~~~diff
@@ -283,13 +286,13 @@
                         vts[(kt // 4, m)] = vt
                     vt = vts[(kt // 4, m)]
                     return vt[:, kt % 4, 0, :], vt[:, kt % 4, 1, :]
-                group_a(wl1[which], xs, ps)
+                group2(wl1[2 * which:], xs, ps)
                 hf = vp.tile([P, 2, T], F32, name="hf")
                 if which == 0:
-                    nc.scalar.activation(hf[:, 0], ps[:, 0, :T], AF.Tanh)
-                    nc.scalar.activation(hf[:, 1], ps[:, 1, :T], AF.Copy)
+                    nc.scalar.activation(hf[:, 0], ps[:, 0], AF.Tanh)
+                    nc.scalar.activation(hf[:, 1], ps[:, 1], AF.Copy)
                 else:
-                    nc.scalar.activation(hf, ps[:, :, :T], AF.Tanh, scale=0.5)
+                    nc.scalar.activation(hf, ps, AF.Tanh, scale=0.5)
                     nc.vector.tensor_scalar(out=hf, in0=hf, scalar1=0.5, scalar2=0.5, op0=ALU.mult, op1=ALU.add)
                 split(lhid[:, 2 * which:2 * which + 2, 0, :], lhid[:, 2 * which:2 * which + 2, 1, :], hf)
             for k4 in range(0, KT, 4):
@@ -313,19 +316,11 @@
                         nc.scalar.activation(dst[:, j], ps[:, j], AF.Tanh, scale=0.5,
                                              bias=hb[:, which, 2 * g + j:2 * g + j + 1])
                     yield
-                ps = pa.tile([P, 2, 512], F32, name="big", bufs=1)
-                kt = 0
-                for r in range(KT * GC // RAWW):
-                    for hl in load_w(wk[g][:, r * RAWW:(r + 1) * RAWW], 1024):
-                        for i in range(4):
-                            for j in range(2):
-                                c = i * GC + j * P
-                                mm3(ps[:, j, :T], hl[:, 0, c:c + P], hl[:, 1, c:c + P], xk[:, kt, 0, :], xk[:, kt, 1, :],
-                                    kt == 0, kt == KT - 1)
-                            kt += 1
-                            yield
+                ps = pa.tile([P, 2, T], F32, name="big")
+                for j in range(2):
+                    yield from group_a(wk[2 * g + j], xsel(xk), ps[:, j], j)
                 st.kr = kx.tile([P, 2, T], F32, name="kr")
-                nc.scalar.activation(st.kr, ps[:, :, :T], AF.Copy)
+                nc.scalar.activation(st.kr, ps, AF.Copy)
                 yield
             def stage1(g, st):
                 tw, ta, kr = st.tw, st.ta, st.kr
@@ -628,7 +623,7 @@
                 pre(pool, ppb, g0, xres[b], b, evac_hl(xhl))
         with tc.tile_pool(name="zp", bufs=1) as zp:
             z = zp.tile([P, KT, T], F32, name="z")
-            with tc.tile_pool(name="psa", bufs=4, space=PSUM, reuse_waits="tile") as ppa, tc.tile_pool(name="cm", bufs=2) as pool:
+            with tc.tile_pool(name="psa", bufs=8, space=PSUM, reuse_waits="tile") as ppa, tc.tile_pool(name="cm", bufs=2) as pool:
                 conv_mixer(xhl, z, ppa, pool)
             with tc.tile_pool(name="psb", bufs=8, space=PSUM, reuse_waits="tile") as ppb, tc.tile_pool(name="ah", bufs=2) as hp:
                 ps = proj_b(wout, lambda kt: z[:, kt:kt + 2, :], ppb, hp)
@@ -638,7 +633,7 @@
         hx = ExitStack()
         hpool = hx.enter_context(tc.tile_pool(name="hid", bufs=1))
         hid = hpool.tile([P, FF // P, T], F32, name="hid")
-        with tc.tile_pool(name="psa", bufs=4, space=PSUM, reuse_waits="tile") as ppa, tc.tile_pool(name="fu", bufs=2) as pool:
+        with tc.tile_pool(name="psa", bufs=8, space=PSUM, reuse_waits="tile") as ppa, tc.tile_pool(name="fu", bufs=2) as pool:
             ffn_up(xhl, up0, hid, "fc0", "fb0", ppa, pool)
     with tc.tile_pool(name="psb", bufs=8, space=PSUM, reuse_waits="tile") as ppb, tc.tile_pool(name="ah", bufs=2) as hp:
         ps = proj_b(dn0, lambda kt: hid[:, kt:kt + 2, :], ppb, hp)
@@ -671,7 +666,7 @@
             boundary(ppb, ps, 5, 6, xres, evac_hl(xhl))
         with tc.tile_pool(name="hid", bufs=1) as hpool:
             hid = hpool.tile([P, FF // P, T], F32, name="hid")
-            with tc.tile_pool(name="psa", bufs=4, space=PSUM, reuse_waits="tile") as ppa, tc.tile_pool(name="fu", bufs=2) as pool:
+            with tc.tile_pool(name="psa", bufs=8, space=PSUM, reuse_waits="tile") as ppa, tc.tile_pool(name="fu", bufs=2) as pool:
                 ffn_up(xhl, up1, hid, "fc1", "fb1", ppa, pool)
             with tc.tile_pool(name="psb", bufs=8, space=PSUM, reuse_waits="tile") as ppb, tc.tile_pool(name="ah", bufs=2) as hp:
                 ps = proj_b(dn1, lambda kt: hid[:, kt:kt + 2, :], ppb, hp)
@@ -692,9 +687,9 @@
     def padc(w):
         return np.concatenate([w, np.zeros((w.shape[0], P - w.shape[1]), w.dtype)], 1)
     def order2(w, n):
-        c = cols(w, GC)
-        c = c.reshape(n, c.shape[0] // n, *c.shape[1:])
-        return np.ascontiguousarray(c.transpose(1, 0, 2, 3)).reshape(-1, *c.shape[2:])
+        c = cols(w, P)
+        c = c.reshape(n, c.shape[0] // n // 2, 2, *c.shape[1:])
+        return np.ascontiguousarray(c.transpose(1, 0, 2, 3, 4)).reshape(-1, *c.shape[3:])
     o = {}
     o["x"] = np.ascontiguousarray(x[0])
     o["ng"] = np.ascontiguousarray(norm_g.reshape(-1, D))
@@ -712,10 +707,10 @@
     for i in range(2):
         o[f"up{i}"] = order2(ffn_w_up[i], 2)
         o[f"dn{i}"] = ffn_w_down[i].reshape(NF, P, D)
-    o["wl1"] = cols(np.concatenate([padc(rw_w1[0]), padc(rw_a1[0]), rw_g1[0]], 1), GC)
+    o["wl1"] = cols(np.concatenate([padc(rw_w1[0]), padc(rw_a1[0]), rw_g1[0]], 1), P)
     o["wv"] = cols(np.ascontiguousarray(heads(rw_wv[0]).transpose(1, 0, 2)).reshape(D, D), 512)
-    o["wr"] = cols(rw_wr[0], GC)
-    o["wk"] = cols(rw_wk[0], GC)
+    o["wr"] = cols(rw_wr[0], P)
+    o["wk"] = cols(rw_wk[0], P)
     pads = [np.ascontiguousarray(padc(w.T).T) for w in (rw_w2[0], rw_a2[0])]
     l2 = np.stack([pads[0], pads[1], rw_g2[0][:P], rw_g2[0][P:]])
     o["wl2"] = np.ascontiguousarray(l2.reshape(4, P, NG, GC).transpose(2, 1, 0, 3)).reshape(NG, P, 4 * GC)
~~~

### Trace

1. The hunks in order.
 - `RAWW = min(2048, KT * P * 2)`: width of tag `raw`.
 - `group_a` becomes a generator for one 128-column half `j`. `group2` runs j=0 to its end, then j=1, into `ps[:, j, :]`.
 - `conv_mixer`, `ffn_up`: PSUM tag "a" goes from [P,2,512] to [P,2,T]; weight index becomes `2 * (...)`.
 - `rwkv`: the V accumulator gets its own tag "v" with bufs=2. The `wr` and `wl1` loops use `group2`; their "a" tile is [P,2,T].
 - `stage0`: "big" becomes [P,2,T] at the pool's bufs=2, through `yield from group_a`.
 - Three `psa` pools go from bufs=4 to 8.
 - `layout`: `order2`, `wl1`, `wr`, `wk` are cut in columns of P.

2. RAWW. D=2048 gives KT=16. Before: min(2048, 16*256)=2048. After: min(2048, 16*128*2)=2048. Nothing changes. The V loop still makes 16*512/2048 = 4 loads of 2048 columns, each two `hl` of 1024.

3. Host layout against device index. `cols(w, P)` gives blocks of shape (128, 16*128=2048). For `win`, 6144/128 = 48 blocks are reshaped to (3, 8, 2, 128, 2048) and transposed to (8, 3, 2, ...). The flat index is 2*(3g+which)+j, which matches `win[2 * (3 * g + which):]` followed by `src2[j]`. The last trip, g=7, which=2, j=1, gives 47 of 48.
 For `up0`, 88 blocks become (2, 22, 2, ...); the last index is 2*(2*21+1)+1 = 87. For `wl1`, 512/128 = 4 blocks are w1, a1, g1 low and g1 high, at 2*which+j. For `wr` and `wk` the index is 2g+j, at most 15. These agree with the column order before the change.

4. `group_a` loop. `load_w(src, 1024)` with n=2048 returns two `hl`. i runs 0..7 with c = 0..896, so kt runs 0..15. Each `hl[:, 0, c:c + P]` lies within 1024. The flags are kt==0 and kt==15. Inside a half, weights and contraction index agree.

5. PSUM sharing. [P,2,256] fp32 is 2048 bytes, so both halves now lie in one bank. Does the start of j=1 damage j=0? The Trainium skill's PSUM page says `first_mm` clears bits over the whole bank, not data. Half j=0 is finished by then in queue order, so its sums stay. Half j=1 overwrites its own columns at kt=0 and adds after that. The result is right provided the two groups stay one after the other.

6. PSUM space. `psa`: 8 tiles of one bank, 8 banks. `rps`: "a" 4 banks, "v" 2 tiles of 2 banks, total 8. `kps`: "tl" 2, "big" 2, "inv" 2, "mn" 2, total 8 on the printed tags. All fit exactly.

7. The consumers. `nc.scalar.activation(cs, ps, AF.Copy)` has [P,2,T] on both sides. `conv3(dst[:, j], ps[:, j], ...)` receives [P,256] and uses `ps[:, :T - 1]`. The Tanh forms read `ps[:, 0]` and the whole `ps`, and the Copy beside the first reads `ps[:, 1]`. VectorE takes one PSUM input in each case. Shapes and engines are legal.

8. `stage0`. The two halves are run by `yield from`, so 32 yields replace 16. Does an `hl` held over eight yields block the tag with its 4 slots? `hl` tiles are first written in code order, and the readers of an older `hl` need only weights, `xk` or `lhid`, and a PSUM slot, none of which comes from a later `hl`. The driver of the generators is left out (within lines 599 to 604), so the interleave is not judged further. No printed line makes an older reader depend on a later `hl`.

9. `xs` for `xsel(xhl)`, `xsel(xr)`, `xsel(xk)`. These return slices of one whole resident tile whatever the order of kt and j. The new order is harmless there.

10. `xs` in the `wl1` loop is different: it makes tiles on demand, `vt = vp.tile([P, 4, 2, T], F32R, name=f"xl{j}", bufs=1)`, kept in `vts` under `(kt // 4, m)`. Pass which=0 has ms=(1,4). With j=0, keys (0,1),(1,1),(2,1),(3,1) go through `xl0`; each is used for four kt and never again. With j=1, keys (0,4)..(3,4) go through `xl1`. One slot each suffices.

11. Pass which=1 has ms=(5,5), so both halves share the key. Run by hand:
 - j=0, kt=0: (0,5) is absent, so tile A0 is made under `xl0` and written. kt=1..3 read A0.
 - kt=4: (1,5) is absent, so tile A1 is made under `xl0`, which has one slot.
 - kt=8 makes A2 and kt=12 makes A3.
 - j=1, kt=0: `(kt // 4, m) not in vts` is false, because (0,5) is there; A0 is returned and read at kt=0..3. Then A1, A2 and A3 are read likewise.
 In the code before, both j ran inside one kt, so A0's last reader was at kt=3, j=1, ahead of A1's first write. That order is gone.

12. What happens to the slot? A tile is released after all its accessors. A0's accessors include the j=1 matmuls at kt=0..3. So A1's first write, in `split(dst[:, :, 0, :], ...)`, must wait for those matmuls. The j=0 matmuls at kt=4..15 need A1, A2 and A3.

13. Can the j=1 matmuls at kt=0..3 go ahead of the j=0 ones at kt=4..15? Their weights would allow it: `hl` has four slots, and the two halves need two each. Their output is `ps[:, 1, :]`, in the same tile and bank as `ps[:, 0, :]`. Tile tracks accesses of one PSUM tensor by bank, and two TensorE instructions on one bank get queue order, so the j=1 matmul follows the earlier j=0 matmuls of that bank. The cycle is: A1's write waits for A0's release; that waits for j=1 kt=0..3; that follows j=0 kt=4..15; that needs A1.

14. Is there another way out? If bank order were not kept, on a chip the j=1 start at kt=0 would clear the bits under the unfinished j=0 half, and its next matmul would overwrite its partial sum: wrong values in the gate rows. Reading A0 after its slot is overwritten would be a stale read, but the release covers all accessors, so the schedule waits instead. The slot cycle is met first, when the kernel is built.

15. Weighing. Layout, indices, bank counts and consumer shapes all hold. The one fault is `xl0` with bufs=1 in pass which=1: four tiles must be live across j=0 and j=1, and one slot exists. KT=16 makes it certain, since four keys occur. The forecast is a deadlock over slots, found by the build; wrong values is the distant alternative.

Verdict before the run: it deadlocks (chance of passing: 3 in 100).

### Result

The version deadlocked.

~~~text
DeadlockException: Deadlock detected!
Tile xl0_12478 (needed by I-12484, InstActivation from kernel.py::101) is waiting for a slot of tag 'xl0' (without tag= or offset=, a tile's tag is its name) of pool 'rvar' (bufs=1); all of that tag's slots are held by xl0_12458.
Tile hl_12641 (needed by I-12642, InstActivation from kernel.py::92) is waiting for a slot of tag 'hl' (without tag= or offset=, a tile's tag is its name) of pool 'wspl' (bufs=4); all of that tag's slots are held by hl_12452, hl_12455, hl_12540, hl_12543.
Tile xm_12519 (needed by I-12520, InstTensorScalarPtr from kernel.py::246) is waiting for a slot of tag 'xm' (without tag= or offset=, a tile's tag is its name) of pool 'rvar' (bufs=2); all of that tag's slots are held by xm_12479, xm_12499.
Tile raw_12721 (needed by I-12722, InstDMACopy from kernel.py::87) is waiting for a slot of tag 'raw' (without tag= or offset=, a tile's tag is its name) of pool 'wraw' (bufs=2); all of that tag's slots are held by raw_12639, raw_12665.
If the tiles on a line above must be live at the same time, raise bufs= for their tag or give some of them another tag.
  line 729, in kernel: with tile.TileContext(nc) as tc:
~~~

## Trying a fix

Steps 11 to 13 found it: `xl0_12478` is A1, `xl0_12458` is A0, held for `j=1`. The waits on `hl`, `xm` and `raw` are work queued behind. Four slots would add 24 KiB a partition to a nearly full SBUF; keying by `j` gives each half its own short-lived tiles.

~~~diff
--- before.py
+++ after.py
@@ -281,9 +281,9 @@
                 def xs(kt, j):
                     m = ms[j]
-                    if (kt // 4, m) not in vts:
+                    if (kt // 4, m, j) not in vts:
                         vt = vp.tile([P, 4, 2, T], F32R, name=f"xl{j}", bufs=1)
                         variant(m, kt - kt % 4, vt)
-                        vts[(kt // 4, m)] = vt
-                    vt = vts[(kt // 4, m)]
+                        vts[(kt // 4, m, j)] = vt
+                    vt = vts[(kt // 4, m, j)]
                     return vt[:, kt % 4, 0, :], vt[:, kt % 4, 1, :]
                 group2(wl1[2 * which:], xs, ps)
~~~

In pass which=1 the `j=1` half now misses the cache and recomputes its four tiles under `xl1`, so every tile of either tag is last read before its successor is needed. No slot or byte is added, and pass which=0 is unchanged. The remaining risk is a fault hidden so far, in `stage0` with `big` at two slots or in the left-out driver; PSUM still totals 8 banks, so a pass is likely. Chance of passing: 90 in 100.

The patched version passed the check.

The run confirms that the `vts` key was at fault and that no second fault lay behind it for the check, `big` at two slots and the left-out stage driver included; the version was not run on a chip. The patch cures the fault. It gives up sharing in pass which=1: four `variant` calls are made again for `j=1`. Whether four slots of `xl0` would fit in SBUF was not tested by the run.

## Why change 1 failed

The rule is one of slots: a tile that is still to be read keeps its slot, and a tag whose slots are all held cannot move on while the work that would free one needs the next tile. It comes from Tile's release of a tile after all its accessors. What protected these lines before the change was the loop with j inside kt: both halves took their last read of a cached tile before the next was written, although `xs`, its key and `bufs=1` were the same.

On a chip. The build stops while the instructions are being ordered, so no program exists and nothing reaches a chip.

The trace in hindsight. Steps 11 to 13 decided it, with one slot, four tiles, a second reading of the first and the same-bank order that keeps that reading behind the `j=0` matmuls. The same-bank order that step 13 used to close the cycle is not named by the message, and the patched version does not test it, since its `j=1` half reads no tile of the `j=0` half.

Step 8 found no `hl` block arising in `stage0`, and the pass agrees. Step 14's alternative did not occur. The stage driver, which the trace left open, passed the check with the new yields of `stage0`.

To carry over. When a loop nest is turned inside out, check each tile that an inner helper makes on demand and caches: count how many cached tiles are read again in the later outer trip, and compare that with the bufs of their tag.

• • • •

Directions → Begin at the line above that has "bufs=4 to 8." and stop after the line that has "contraction index agree.", copying each line exactly and adding nothing else.

Exercise output →
 - Three `psa` pools go from bufs=4 to 8.
 - `layout`: `order2`, `wl1`, `wr`, `wk` are cut in columns of P.

2. RAWW. D=2048 gives KT=16. Before: min(2048, 16*256)=2048. After: min(2048, 16*128*2)=2048. Nothing changes. The V loop still makes 16*512/2048 = 4 loads of 2048 columns, each two `hl` of 1024.

3. Host layout against device index. `cols(w, P)` gives blocks of shape (128, 16*128=2048). For `win`, 6144/128 = 48 blocks are reshaped to (3, 8, 2, 128, 2048) and transposed to (8, 3, 2, ...). The flat index is 2*(3g+which)+j, which matches `win[2 * (3 * g + which):]` followed by `src2[j]`. The last trip, g=7, which=2, j=1, gives 47 of 48.
 For `up0`, 88 blocks become (2, 22, 2, ...); the last index is 2*(2*21+1)+1 = 87. For `wl1`, 512/128 = 4 blocks are w1, a1, g1 low and g1 high, at 2*which+j. For `wr` and `wk` the index is 2g+j, at most 15. These agree with the column order before the change.

4. `group_a` loop. `load_w(src, 1024)` with n=2048 returns two `hl`. i runs 0..7 with c = 0..896, so kt runs 0..15. Each `hl[:, 0, c:c + P]` lies within 1024. The flags are kt==0 and kt==15. Inside a half, weights and contraction index agree.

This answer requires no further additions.